◆ **Your task**:
Check each line of the records for "difference"; collect those that have it.

[Data records]
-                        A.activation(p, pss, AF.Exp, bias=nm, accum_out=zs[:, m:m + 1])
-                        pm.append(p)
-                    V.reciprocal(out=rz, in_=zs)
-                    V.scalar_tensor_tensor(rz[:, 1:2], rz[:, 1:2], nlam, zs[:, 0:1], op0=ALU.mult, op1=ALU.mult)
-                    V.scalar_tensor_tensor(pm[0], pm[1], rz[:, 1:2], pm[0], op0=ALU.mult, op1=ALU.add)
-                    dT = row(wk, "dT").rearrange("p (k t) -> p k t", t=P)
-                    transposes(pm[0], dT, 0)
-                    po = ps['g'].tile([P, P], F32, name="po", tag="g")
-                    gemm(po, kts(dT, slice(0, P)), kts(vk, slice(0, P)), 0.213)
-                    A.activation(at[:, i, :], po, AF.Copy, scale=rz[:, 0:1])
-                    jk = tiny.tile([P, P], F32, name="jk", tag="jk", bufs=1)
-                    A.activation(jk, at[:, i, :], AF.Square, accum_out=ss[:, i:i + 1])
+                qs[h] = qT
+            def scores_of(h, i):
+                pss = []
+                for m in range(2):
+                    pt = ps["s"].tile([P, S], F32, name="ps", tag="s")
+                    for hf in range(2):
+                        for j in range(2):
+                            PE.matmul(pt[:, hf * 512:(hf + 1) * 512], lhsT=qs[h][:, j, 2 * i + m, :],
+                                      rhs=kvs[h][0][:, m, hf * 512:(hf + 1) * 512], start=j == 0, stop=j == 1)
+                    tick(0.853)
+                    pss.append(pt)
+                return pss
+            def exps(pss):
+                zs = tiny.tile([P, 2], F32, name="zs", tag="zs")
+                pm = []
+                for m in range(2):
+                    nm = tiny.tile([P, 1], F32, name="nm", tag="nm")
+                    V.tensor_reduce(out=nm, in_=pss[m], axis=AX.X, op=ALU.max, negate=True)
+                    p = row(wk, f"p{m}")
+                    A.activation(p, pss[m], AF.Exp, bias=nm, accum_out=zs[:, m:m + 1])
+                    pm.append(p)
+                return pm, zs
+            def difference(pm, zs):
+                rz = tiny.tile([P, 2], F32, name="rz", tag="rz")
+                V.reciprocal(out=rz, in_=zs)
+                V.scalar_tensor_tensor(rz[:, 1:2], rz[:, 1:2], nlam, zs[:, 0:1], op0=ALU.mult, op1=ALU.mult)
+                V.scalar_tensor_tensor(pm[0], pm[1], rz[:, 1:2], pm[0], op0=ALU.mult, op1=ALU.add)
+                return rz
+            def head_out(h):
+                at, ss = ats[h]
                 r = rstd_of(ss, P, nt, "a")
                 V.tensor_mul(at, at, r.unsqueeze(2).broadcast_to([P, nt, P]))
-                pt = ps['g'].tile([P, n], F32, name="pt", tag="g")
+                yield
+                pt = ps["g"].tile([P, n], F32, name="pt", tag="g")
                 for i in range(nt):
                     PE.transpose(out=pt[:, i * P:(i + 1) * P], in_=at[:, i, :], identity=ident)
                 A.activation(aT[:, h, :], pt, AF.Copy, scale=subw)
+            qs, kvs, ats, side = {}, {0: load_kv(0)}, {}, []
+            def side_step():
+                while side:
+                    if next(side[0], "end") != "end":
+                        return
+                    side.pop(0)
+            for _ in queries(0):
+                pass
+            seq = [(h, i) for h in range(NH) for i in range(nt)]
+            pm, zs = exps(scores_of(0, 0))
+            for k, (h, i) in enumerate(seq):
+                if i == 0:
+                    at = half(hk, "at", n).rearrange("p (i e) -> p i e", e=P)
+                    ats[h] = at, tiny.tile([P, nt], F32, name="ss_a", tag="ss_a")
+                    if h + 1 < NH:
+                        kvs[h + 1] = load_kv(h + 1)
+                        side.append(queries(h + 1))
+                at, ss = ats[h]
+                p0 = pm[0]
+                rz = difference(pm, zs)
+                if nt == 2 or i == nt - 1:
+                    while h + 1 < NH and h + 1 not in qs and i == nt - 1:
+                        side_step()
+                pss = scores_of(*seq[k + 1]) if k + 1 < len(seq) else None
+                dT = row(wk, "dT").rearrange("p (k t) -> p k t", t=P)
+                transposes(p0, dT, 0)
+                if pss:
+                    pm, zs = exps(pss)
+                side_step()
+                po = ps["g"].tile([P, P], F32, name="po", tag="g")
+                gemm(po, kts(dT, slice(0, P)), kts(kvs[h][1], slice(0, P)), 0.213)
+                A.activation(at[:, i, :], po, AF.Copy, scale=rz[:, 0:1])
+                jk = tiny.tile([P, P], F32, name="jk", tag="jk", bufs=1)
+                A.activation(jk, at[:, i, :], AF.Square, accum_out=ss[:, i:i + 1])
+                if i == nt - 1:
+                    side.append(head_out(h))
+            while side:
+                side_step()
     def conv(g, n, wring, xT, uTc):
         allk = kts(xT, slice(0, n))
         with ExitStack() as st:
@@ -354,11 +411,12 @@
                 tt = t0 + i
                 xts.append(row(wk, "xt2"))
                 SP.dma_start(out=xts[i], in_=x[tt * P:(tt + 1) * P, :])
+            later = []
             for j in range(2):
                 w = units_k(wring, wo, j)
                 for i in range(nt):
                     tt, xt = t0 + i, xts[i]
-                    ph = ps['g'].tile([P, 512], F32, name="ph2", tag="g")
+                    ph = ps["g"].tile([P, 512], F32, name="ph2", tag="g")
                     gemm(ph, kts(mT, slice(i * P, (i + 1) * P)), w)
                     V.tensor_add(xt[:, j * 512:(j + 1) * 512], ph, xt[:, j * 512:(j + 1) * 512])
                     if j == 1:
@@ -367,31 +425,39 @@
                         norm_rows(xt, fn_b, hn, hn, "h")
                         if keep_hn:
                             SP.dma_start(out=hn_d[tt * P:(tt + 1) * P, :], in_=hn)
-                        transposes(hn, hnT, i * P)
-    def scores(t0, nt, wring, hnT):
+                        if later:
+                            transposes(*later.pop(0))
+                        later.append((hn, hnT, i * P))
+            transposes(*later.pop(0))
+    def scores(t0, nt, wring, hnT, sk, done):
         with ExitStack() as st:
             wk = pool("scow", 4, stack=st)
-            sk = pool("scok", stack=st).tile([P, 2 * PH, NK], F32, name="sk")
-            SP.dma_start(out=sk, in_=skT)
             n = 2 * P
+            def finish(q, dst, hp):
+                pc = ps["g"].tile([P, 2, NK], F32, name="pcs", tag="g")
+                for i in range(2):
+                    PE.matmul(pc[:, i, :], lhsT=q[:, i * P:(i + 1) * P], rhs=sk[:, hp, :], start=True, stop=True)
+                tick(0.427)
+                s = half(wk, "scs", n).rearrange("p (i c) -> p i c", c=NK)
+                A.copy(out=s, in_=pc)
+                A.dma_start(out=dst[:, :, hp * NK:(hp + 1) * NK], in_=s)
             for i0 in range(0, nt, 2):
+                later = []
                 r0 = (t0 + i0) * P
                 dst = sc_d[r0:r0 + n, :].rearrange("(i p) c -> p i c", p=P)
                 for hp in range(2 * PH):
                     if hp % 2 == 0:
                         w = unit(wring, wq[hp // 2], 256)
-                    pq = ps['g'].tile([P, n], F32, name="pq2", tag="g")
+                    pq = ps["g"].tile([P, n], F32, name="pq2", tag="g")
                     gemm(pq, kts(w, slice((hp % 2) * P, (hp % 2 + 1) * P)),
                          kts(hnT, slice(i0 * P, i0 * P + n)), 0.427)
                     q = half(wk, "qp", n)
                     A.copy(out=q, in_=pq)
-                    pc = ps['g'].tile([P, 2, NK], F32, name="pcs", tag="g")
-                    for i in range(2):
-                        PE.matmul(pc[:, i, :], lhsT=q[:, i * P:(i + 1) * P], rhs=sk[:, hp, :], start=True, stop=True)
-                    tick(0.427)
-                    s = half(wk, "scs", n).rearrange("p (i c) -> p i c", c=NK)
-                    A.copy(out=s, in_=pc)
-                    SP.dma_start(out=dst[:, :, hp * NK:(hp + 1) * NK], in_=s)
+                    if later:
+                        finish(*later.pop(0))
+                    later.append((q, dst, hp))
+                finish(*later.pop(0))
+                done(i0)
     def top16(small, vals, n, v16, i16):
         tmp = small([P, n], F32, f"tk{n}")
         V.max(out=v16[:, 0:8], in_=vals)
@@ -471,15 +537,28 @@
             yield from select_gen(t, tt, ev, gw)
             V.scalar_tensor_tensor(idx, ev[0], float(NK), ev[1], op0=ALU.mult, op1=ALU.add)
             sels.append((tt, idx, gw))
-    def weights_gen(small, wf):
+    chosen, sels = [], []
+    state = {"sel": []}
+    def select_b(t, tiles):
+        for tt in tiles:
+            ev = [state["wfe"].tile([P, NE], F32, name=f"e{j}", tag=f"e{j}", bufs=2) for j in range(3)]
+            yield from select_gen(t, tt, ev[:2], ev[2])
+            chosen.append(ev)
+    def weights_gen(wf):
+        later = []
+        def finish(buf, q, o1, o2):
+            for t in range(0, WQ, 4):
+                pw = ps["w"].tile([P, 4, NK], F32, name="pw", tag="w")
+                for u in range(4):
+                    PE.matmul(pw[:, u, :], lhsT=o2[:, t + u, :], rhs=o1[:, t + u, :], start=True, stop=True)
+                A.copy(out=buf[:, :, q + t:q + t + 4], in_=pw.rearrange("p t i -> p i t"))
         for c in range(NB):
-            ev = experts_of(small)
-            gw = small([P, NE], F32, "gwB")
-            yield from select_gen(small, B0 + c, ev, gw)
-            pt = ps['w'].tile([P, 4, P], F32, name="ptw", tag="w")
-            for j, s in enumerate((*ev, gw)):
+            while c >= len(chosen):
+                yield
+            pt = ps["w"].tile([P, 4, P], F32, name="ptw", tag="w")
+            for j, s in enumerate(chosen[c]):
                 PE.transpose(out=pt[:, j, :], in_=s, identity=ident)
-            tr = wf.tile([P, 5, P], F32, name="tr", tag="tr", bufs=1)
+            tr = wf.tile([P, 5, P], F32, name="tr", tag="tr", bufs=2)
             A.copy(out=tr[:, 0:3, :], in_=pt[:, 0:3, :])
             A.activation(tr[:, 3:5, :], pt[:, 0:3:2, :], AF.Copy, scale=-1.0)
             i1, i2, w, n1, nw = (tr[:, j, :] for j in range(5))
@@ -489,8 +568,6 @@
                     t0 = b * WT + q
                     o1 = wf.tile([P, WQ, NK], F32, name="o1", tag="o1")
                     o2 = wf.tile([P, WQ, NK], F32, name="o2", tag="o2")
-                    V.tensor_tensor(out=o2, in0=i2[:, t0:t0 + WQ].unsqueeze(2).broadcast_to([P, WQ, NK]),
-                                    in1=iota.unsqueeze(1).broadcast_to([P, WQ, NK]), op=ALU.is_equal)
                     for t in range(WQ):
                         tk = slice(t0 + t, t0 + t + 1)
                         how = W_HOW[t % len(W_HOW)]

◆ **Written response**:
+            def difference(pm, zs):
+                rz = difference(pm, zs)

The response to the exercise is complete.